EXERCISE OBJECTIVE: Go through the entries below and print, exactly, the lines starting at the one with "- The third" and ending at the one with "- 9 products", keeping both ends and no others.

EXERCISE MATERIAL:

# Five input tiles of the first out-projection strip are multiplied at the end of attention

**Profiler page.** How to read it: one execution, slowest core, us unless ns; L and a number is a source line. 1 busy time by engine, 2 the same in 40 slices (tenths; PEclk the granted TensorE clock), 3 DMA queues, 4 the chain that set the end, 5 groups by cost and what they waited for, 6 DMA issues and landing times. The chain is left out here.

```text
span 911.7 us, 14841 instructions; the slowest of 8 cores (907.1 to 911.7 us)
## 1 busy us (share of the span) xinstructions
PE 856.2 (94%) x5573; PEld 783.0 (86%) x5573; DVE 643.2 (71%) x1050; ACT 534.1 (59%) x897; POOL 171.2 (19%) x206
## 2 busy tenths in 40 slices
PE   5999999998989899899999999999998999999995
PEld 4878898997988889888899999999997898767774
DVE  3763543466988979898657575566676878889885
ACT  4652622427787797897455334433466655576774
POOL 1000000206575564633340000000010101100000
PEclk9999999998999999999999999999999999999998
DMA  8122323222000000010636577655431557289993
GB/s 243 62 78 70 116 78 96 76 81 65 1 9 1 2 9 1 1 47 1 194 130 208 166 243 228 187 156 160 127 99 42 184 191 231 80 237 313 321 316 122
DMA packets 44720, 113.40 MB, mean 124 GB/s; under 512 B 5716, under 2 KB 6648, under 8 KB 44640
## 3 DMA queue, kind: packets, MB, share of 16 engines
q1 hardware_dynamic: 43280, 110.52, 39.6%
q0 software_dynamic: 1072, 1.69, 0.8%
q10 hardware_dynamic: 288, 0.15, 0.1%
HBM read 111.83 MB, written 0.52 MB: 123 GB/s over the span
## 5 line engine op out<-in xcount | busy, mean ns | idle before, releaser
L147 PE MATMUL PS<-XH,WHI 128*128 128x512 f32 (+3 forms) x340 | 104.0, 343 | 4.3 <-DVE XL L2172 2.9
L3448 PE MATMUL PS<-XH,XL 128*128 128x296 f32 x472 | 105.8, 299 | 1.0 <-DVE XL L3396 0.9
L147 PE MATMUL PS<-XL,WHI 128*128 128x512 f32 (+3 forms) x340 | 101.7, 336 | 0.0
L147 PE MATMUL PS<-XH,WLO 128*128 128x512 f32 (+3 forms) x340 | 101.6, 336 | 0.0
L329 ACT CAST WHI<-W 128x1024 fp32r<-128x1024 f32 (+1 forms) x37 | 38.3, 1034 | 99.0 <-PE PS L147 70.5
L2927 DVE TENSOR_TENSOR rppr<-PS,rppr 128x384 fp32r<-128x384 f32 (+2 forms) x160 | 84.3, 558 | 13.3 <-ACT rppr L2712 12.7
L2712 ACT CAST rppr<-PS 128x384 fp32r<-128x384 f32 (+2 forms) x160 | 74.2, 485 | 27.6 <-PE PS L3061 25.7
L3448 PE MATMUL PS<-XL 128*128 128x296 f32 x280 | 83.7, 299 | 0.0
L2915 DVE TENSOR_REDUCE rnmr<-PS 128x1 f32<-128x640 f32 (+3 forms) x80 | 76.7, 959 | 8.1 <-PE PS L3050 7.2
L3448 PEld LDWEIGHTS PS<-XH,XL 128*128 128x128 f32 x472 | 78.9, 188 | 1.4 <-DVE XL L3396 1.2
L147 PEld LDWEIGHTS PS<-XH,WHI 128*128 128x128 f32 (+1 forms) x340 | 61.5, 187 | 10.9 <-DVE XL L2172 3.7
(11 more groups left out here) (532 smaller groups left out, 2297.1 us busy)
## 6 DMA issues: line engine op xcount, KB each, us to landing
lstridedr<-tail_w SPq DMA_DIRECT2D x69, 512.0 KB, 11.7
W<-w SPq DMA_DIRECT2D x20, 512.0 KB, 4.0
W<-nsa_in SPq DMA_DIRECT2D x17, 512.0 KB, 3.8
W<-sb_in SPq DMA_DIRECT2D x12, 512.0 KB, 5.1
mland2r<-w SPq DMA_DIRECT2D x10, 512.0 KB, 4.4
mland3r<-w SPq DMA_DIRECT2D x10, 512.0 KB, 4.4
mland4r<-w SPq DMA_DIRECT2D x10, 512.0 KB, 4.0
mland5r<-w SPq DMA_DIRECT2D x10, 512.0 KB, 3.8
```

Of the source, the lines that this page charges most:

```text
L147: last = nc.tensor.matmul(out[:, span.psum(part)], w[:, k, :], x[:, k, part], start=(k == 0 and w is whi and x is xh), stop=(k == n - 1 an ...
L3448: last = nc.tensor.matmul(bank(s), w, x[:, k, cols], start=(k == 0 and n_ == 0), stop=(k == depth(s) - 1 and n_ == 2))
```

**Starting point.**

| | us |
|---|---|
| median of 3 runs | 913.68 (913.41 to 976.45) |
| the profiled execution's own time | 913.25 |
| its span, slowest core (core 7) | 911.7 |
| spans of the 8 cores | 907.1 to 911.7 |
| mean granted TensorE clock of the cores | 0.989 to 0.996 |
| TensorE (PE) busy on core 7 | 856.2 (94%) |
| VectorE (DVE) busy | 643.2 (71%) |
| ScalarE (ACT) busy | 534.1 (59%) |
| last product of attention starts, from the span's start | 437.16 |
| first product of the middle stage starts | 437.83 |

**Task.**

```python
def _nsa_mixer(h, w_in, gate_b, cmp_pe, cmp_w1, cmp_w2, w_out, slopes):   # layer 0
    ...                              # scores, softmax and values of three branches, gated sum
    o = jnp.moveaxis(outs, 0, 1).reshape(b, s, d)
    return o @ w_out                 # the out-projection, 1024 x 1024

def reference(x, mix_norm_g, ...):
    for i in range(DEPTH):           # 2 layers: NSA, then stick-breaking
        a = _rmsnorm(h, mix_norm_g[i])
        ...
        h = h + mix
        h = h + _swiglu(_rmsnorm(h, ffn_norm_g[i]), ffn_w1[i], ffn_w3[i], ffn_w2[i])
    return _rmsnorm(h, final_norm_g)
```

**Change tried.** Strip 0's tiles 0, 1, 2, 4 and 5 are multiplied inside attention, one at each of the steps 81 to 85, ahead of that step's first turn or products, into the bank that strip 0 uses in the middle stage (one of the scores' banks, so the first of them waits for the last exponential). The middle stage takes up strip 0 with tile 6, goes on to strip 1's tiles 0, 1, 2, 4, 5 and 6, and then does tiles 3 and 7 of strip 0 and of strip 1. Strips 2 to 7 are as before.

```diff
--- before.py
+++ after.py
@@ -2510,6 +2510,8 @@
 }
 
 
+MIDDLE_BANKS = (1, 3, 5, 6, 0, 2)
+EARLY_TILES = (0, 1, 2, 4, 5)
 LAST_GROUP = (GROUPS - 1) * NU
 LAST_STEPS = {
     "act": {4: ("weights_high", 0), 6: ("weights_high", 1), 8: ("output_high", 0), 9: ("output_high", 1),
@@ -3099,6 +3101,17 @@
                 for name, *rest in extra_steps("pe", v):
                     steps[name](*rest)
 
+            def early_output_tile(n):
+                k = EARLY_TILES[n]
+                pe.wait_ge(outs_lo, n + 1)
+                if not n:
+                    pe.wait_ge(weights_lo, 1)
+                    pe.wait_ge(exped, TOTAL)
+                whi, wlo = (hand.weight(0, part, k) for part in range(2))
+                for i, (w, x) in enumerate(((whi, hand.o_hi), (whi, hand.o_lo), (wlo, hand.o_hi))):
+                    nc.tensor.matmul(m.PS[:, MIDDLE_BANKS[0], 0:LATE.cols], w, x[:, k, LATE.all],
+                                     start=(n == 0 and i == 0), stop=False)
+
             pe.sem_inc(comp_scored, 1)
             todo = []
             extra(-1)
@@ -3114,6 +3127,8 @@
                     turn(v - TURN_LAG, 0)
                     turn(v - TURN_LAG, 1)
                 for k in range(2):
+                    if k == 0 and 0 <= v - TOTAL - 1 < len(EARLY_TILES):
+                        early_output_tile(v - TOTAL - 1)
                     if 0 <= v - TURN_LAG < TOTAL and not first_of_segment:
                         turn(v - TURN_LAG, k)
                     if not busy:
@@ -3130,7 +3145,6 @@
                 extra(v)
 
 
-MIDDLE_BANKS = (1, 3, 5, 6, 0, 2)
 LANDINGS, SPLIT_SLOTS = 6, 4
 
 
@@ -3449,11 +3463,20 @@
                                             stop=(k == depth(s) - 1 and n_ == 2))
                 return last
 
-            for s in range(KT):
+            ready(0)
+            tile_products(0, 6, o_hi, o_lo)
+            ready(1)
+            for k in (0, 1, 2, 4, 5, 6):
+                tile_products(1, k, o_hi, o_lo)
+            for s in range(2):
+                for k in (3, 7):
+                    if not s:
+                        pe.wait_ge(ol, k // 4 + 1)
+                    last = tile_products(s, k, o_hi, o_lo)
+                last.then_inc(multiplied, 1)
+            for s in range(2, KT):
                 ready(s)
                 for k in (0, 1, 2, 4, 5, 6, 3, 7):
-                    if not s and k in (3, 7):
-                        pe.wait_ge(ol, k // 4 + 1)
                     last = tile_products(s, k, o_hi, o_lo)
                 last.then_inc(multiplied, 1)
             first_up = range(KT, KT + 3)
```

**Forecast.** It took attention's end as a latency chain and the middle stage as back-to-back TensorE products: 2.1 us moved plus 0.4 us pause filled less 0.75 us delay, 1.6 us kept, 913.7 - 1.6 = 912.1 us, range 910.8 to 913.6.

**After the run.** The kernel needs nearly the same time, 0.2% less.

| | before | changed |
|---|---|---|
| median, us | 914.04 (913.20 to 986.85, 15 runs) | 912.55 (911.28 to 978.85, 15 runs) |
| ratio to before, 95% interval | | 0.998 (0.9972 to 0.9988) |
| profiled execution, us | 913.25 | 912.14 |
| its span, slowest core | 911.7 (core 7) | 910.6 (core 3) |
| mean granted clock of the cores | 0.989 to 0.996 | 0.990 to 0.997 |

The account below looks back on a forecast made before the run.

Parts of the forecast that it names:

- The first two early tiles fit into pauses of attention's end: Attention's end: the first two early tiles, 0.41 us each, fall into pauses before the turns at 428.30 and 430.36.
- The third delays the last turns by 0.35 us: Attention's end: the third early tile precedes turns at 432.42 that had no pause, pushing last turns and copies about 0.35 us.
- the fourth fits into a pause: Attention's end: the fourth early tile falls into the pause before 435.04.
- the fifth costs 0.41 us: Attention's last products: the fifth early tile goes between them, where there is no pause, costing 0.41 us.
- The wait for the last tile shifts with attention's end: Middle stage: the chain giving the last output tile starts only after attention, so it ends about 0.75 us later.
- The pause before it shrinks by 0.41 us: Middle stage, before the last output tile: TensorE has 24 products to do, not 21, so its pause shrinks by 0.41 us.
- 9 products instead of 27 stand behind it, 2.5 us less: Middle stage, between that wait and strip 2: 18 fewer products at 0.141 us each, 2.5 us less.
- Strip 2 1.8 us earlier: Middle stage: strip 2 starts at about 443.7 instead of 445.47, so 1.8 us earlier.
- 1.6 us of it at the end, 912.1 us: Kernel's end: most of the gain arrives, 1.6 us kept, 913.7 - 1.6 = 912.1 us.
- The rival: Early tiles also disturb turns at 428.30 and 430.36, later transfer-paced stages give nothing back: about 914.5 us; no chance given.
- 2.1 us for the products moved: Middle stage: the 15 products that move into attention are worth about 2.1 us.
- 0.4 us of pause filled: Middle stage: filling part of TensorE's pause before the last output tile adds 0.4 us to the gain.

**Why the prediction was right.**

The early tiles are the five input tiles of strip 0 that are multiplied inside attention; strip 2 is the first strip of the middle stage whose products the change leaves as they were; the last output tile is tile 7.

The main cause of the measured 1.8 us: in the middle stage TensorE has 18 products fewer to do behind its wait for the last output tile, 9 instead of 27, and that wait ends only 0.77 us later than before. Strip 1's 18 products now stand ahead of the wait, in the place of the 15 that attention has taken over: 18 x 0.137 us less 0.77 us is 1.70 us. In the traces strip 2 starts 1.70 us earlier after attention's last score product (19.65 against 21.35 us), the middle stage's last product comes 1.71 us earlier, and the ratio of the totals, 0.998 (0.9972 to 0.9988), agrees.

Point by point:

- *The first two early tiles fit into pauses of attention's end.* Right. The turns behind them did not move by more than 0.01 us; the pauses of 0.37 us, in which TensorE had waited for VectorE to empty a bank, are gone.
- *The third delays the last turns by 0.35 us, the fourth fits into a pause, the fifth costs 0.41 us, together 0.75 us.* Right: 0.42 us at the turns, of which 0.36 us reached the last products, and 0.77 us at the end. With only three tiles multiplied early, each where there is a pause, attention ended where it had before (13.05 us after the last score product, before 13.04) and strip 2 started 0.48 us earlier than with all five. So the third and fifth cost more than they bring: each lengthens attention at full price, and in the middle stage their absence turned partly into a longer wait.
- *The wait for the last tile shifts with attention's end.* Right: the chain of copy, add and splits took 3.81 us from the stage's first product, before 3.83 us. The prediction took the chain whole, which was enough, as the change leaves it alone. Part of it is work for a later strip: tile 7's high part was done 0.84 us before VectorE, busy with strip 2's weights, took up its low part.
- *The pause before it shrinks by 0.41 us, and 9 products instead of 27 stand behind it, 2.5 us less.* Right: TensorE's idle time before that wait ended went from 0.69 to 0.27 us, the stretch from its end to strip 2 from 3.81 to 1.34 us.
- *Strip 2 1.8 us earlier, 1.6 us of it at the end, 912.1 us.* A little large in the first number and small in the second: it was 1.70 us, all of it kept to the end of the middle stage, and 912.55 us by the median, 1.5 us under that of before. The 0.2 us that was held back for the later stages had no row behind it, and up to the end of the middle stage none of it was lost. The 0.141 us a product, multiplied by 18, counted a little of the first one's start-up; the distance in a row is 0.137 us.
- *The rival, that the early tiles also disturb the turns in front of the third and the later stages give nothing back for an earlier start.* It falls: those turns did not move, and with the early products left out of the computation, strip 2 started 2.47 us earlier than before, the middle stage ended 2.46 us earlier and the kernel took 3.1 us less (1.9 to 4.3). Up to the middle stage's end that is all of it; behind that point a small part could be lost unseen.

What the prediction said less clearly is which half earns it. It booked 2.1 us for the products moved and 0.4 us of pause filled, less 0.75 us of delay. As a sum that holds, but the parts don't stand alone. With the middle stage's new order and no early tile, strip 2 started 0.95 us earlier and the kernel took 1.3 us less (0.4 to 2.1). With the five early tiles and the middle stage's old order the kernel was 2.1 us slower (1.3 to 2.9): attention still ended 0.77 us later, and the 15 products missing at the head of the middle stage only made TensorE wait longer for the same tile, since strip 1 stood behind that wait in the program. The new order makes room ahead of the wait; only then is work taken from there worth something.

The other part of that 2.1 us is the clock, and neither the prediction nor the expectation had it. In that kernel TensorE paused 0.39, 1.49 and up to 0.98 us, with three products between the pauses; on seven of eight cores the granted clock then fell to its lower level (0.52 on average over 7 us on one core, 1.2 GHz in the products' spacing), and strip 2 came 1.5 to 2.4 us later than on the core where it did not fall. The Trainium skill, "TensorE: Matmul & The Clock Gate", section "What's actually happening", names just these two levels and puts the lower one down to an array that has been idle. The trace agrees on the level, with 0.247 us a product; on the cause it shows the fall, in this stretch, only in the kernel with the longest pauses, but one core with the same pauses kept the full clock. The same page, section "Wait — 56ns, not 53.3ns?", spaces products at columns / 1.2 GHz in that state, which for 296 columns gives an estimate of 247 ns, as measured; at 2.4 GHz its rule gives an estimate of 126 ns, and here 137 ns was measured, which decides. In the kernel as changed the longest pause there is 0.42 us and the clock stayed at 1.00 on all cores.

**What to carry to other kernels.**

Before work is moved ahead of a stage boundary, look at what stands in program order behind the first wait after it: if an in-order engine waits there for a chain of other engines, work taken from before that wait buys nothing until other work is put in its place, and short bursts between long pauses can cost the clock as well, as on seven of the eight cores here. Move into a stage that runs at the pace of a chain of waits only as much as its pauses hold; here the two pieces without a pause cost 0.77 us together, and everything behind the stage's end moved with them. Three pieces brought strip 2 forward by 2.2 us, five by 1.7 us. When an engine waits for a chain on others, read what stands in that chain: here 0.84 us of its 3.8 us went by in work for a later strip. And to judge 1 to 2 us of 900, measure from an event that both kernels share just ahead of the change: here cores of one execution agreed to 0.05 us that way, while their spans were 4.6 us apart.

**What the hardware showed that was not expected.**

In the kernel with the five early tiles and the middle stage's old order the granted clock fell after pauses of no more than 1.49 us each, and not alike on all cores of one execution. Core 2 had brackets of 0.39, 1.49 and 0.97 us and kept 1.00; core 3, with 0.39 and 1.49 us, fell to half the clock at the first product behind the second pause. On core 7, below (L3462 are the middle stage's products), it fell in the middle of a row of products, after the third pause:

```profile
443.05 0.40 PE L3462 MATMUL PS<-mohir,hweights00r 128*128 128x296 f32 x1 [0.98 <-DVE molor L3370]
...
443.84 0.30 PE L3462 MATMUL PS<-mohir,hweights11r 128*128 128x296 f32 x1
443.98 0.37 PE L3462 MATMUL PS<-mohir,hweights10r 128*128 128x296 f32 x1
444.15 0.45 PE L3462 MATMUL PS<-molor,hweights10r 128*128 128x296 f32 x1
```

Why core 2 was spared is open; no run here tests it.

==

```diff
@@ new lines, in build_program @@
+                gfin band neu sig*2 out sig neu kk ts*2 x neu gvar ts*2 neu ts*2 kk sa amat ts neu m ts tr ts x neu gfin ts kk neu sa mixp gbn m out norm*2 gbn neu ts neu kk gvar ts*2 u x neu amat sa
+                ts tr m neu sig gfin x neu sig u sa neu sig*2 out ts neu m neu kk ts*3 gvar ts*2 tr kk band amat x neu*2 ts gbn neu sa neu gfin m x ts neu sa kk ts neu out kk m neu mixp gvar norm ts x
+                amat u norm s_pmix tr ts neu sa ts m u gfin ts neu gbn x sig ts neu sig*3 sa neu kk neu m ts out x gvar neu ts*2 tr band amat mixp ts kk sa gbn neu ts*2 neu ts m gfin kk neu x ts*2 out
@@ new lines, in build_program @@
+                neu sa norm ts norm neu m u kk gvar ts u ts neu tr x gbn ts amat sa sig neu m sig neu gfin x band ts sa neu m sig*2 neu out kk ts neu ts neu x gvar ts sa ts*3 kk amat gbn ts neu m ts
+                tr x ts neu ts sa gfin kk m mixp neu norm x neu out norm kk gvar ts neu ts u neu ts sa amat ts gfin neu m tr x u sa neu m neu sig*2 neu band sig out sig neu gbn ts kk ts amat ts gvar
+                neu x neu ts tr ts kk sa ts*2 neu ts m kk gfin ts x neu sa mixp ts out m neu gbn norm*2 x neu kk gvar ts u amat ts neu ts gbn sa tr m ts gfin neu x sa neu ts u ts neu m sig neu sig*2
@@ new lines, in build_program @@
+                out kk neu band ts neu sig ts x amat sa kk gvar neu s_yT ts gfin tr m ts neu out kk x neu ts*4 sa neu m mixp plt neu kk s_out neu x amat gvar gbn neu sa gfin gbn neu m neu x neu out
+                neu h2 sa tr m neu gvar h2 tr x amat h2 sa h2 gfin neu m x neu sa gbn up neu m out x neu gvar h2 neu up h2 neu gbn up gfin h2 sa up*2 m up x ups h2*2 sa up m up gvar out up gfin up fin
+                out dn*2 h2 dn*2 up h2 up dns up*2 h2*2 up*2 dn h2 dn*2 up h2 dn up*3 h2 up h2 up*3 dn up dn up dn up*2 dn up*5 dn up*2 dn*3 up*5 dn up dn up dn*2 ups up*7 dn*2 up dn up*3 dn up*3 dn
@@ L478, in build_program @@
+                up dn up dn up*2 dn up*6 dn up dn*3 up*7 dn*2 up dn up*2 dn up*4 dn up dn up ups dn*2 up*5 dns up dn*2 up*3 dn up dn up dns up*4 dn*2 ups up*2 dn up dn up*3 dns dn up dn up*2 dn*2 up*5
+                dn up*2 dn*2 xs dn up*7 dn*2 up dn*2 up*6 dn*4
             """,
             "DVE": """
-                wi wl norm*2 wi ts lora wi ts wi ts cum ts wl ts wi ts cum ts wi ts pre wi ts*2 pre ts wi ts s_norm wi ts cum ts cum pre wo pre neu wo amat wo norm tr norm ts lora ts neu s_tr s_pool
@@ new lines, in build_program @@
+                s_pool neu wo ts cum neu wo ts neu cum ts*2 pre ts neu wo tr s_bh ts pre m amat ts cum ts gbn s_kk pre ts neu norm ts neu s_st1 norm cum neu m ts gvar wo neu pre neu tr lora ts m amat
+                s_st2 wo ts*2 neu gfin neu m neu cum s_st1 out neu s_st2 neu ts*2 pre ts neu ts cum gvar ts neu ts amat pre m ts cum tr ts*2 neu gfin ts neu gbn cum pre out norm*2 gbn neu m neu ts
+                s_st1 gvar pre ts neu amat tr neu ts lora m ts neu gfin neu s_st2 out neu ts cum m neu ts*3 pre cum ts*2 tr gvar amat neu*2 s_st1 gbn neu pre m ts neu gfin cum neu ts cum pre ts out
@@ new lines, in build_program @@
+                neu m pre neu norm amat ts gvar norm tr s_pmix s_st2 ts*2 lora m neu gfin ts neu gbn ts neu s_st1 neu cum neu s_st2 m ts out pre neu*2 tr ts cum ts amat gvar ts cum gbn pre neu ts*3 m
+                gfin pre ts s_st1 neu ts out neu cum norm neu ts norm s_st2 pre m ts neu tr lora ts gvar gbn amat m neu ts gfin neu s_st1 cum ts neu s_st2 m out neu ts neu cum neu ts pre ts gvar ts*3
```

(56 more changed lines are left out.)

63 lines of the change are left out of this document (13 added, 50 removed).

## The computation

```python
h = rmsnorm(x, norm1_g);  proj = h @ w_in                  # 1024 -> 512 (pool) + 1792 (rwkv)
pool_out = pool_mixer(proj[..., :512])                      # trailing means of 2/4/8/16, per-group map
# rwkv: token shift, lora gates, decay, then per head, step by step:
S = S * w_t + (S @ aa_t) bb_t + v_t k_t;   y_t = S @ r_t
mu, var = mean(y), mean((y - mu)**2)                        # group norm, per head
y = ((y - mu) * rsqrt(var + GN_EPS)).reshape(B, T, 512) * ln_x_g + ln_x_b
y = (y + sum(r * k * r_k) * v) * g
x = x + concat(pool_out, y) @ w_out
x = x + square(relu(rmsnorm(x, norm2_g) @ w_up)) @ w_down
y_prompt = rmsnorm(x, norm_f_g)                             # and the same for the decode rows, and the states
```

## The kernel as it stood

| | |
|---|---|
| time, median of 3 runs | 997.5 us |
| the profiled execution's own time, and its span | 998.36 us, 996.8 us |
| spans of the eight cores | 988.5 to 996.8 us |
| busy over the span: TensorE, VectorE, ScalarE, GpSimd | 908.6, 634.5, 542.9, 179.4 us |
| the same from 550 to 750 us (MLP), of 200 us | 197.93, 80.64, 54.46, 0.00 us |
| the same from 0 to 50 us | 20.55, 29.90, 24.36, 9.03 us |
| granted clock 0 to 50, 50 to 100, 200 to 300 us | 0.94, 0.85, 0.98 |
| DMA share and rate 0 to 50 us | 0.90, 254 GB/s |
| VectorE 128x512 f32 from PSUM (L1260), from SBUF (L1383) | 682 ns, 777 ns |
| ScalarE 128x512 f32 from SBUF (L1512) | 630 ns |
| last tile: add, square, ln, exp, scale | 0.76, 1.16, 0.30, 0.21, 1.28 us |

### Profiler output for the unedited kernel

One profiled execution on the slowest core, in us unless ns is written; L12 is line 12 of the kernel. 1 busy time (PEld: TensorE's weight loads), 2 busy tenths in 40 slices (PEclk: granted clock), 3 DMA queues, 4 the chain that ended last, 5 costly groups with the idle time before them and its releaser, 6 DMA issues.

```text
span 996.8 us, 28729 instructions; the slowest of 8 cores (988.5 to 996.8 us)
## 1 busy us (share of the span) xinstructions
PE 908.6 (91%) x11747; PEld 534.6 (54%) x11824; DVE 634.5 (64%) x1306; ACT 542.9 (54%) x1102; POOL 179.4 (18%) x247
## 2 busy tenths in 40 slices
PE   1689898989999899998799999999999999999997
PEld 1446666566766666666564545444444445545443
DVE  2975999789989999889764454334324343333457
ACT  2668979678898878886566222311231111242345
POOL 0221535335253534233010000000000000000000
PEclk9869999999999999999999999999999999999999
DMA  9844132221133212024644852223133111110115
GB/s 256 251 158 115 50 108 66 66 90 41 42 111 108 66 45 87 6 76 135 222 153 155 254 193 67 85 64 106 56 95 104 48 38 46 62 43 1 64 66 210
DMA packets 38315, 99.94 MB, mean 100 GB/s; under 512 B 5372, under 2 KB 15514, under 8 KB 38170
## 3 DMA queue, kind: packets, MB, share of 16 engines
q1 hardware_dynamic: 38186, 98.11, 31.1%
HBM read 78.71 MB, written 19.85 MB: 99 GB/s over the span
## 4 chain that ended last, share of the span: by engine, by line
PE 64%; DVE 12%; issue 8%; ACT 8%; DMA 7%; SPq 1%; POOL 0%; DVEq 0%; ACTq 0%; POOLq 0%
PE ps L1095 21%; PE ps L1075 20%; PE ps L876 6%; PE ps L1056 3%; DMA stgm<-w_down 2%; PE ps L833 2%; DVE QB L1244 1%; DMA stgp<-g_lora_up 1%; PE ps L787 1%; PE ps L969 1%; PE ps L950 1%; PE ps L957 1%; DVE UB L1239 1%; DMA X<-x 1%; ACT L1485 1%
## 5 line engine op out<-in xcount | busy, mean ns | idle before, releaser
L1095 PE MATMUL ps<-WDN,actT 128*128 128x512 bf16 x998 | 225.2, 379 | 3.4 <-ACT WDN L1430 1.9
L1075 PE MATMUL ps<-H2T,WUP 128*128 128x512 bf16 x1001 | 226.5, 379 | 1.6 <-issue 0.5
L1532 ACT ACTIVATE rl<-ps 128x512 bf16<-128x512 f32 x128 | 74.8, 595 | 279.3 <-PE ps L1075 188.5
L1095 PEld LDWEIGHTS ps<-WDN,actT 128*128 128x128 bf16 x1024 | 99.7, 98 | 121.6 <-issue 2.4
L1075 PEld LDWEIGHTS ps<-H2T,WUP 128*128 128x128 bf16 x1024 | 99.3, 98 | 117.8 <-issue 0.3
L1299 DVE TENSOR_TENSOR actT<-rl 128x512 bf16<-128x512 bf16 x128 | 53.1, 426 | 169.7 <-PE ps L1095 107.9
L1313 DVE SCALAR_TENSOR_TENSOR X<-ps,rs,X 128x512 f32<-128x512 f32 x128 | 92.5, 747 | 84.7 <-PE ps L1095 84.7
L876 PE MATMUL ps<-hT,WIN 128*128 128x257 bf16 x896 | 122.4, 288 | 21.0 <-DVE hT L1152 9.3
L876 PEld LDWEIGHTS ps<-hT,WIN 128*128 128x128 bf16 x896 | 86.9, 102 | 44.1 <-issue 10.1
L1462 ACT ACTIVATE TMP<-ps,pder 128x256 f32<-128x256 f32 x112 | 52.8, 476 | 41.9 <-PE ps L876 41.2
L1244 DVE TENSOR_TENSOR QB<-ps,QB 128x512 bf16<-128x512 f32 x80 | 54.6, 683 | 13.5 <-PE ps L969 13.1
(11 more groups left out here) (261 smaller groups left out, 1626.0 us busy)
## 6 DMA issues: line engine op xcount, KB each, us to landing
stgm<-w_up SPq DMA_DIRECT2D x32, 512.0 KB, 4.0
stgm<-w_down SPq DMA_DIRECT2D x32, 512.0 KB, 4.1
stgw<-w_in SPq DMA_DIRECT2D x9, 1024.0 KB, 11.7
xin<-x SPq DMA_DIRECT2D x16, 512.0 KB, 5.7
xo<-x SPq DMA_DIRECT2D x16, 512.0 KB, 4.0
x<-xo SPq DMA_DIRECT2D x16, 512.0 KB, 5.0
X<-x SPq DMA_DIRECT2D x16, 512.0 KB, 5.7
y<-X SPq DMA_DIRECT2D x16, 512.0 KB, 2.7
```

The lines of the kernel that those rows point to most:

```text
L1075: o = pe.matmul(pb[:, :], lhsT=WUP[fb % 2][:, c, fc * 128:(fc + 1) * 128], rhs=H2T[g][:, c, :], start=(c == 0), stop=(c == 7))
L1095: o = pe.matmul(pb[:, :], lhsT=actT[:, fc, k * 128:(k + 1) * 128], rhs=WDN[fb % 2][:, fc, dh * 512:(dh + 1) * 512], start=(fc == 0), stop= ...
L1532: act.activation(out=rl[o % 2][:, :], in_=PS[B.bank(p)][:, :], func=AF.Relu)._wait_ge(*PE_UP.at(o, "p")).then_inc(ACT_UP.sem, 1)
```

COMPLETED EXERCISE:
- The third delays the last turns by 0.35 us: Attention's end: the third early tile precedes turns at 432.42 that had no pause, pushing last turns and copies about 0.35 us.
- the fourth fits into a pause: Attention's end: the fourth early tile falls into the pause before 435.04.
- the fifth costs 0.41 us: Attention's last products: the fifth early tile goes between them, where there is no pause, costing 0.41 us.
- The wait for the last tile shifts with attention's end: Middle stage: the chain giving the last output tile starts only after attention, so it ends about 0.75 us later.
- The pause before it shrinks by 0.41 us: Middle stage, before the last output tile: TensorE has 24 products to do, not 21, so its pause shrinks by 0.41 us.
- 9 products instead of 27 stand behind it, 2.5 us less: Middle stage, between that wait and strip 2: 18 fewer products at 0.141 us each, 2.5 us less.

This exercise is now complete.